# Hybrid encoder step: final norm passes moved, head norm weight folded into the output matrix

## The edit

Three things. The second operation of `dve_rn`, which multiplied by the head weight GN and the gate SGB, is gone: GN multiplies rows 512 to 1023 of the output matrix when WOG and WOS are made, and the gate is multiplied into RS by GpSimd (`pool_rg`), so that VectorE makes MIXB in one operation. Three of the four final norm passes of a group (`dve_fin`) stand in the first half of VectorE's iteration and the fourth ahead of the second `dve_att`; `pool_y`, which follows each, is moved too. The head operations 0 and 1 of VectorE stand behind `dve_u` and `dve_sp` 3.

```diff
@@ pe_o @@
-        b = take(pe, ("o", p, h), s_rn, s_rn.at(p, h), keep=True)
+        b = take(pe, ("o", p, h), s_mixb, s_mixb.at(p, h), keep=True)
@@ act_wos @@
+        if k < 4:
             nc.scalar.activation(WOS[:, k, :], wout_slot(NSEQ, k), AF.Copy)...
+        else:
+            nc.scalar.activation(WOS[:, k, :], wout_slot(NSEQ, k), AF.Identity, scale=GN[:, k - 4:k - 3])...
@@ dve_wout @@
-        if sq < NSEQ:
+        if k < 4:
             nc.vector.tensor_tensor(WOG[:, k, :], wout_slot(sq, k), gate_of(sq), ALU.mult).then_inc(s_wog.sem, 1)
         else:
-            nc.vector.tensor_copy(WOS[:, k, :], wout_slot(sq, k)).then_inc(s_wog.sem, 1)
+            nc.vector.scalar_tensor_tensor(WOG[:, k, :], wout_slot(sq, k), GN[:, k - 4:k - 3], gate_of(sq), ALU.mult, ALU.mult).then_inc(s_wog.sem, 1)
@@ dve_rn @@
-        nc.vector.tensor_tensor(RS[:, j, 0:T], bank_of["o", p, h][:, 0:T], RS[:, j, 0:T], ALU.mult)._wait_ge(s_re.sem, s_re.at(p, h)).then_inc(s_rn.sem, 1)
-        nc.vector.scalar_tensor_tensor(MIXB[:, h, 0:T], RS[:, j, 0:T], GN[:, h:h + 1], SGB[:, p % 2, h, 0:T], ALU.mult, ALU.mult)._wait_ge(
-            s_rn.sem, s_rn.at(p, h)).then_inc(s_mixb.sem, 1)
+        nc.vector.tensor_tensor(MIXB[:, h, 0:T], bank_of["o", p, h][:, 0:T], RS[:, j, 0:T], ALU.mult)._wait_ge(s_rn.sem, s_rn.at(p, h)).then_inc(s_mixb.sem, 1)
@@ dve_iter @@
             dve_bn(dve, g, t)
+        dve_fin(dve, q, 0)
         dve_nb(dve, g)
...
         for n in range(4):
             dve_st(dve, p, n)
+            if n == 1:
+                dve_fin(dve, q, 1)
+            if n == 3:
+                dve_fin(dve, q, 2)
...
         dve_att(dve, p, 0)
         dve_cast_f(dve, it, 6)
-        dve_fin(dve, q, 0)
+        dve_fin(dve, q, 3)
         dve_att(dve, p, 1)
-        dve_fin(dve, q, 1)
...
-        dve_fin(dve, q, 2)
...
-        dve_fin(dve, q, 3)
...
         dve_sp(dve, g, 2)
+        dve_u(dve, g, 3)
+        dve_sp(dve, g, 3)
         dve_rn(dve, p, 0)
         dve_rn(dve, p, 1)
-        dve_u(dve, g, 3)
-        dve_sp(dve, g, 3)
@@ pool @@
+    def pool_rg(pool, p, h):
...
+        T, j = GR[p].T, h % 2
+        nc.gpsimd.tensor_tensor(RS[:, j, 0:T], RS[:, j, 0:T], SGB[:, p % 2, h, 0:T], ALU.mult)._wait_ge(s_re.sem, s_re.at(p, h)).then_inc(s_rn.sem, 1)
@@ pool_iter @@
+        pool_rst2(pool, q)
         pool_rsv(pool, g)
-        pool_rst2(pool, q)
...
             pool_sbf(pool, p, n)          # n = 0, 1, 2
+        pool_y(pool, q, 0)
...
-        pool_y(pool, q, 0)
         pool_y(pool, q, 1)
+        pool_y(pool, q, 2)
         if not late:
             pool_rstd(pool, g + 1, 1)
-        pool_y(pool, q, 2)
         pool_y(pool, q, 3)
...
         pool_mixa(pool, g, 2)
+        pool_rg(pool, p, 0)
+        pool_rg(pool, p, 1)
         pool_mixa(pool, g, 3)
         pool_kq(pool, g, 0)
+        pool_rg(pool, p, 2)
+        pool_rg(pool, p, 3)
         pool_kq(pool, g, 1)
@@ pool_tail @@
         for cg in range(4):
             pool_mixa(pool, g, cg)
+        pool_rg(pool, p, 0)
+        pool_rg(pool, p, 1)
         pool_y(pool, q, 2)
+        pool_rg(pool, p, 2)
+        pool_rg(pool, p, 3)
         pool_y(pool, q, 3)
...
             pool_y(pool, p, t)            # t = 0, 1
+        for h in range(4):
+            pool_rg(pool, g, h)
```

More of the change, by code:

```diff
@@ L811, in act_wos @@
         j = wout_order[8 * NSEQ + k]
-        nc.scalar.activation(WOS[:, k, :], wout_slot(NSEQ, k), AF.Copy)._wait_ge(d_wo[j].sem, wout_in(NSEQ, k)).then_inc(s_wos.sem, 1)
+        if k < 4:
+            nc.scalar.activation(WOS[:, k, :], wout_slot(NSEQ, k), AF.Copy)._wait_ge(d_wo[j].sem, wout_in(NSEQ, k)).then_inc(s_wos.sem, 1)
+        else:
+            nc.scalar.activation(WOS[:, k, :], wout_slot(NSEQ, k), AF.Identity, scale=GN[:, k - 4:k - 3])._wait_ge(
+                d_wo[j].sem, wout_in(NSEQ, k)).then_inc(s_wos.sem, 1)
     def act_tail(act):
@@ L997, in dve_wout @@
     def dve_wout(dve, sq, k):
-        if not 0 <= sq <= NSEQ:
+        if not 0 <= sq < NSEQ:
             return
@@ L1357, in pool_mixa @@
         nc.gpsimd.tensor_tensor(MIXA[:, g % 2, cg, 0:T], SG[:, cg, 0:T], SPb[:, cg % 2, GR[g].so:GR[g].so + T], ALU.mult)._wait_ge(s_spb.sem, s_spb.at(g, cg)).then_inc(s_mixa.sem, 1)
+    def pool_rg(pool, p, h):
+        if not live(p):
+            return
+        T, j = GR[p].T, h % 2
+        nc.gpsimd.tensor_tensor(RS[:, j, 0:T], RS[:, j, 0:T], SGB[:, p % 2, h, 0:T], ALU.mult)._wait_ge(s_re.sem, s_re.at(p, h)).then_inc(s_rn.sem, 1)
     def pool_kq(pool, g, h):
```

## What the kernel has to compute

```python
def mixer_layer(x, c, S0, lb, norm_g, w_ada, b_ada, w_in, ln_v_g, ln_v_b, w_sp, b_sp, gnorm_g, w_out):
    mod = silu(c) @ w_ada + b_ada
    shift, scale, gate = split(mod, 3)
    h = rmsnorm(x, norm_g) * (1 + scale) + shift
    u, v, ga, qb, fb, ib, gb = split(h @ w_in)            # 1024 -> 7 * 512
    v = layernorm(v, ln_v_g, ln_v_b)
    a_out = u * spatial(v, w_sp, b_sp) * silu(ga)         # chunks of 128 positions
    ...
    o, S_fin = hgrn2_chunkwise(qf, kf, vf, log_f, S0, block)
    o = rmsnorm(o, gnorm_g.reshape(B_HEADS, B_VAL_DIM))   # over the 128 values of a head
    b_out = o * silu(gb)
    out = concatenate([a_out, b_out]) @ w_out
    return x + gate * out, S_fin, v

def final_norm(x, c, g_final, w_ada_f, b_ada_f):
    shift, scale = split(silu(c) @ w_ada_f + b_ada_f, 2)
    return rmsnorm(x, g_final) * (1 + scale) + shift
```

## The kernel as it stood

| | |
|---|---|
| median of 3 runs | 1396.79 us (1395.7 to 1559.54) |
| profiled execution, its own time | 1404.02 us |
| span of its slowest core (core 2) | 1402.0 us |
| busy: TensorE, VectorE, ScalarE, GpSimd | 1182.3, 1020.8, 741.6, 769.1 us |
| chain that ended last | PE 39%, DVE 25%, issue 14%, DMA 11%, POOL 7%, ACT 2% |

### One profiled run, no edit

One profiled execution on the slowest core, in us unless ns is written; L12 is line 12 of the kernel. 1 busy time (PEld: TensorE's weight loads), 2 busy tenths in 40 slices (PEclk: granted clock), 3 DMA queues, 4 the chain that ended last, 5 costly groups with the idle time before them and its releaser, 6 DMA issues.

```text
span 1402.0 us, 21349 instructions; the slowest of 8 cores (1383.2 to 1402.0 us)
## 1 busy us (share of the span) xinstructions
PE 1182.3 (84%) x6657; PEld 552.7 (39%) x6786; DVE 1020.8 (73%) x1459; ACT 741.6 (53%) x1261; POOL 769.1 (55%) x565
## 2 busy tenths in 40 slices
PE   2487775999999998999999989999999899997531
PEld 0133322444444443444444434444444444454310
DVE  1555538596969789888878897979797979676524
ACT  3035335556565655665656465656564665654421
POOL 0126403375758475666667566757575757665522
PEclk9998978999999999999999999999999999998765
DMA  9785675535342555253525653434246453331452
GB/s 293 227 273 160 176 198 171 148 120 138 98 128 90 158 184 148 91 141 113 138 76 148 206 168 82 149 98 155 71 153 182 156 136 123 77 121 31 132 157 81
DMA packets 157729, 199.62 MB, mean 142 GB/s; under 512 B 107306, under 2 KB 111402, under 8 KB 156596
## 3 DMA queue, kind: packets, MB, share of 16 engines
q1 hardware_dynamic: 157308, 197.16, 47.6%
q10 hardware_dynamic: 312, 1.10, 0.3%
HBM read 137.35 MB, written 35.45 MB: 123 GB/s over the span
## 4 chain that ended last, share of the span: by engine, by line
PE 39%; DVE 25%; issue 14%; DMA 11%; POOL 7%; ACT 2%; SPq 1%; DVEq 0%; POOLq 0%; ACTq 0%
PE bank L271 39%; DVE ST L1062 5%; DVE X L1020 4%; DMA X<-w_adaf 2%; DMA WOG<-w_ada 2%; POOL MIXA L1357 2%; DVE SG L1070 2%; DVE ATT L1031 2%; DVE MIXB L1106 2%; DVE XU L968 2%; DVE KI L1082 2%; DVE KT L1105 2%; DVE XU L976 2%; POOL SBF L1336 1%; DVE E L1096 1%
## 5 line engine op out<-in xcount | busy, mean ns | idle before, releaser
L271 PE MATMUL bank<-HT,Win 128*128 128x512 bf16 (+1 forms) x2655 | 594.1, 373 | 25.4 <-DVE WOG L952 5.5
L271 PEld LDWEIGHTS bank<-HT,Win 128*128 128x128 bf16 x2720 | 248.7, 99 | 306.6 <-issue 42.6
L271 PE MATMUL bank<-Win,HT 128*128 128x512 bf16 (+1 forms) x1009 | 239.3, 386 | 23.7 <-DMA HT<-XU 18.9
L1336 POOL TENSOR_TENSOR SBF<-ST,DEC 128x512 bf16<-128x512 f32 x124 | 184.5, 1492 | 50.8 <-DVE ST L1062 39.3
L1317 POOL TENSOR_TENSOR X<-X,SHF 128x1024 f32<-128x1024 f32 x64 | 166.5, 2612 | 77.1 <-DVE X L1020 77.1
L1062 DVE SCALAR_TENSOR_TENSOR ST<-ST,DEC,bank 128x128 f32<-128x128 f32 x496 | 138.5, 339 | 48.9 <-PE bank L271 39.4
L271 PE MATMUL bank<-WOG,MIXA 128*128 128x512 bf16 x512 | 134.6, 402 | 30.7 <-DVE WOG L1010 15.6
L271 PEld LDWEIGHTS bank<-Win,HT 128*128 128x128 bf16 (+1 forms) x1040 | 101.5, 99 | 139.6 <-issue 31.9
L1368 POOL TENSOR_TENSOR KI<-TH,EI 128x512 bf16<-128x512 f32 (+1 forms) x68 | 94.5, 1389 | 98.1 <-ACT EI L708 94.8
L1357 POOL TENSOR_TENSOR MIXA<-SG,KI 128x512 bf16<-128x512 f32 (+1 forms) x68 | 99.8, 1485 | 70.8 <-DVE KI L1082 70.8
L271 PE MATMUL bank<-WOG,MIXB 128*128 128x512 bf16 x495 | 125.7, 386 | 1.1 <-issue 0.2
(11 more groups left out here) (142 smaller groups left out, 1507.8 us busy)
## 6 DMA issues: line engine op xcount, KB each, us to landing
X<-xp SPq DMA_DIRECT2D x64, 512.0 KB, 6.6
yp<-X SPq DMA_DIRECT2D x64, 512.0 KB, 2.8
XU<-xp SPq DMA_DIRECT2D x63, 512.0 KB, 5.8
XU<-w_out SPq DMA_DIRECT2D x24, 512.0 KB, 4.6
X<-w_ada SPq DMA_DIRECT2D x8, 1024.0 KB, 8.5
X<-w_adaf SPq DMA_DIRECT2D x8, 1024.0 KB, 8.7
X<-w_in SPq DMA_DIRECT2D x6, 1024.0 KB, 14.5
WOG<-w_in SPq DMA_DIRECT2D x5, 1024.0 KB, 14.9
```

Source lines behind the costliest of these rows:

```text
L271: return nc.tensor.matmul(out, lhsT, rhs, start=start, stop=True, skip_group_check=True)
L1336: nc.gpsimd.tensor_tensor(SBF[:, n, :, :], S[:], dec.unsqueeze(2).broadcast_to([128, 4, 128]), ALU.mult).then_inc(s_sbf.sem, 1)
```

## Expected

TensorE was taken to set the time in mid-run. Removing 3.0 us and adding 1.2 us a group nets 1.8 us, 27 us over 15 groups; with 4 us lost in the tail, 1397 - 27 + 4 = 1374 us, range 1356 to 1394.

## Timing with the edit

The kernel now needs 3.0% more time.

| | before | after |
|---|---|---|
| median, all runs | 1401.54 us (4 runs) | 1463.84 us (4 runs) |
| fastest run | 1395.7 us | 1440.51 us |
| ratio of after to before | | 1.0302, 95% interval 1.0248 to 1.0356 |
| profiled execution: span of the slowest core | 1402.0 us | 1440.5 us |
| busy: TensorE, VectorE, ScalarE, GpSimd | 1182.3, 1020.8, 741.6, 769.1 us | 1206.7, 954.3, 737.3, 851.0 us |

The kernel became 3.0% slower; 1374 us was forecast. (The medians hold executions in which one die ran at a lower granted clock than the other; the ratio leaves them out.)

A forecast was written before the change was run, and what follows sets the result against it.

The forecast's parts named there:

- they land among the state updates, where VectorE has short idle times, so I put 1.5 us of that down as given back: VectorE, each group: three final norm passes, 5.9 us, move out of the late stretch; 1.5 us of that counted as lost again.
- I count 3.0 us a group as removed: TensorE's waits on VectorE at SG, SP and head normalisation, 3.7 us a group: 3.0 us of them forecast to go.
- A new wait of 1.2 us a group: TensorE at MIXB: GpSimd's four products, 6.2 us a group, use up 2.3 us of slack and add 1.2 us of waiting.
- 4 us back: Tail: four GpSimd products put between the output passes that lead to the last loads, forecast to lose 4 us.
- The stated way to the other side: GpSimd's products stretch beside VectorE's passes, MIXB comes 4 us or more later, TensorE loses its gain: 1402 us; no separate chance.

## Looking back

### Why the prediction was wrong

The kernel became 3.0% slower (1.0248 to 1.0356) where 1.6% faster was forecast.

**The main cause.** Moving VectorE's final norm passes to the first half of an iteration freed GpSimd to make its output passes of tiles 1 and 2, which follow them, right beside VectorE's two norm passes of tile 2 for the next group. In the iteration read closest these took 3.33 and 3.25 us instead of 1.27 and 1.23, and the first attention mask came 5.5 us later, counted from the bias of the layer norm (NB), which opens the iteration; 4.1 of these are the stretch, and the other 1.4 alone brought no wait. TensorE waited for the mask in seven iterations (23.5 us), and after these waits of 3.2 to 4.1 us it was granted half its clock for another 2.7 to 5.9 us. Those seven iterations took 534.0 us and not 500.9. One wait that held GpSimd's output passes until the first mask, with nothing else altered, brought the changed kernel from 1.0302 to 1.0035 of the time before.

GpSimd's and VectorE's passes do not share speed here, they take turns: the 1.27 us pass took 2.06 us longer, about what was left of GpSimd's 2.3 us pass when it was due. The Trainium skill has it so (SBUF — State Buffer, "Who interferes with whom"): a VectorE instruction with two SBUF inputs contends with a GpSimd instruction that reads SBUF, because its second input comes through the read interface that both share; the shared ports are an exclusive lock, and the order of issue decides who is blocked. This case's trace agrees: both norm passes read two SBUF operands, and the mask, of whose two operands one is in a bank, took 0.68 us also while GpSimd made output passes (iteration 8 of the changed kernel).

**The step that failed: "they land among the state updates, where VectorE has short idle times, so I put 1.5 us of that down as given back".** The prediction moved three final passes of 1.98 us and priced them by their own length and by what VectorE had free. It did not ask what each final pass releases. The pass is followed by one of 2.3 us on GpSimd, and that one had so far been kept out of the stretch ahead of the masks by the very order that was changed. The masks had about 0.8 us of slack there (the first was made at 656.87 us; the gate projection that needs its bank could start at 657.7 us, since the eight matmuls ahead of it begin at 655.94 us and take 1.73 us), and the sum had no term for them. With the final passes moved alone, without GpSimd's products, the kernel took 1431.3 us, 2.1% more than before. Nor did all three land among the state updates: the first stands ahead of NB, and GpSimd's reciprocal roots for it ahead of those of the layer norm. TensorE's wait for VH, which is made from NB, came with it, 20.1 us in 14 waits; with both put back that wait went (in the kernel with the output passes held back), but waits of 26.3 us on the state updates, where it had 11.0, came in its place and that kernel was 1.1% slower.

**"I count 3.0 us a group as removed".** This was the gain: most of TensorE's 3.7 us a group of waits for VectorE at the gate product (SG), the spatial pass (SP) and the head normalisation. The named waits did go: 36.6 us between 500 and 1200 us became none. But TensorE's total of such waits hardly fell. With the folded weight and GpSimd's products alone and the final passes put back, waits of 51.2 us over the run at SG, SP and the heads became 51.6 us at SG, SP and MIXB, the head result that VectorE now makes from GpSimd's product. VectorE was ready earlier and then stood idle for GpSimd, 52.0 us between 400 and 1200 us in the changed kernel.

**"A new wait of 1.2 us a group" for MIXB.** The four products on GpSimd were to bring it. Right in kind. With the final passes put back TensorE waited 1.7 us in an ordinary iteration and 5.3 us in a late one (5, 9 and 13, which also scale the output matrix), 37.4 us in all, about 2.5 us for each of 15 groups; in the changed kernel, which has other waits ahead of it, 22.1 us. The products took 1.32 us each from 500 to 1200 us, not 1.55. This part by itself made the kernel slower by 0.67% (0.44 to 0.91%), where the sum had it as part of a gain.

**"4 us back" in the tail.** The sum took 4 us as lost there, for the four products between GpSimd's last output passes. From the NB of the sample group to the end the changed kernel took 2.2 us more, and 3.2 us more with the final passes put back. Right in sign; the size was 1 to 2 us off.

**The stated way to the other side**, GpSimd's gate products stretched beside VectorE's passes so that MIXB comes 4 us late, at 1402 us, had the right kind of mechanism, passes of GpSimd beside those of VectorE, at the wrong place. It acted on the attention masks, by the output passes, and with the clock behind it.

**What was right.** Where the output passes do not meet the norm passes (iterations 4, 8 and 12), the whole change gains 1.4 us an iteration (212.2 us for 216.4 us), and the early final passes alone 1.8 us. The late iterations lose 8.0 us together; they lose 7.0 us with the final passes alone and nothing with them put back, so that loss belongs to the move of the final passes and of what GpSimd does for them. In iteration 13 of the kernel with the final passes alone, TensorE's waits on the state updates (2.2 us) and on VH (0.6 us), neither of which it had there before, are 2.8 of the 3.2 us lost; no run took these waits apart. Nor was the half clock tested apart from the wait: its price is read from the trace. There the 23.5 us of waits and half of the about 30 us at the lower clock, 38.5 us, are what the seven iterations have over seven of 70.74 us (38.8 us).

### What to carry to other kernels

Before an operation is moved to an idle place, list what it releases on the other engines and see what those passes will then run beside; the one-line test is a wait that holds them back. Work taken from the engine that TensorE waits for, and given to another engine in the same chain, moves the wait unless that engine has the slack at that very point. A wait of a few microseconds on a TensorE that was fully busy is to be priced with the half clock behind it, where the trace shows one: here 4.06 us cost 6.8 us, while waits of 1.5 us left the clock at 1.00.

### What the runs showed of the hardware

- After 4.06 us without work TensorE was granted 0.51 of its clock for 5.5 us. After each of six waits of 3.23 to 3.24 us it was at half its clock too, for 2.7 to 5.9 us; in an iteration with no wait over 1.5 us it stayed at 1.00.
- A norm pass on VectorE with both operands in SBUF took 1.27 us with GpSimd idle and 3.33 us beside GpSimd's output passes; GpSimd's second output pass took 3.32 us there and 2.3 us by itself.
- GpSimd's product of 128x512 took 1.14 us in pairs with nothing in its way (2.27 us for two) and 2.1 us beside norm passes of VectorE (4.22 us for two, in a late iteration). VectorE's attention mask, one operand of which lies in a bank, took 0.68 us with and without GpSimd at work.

• • • • • • •

Nothing past the line containing "## The edit" should be restated; transcribe the material exactly from its first line through that line.

# ANSWER FOR THE TASK
# Hybrid encoder step: final norm passes moved, head norm weight folded into the output matrix

## The edit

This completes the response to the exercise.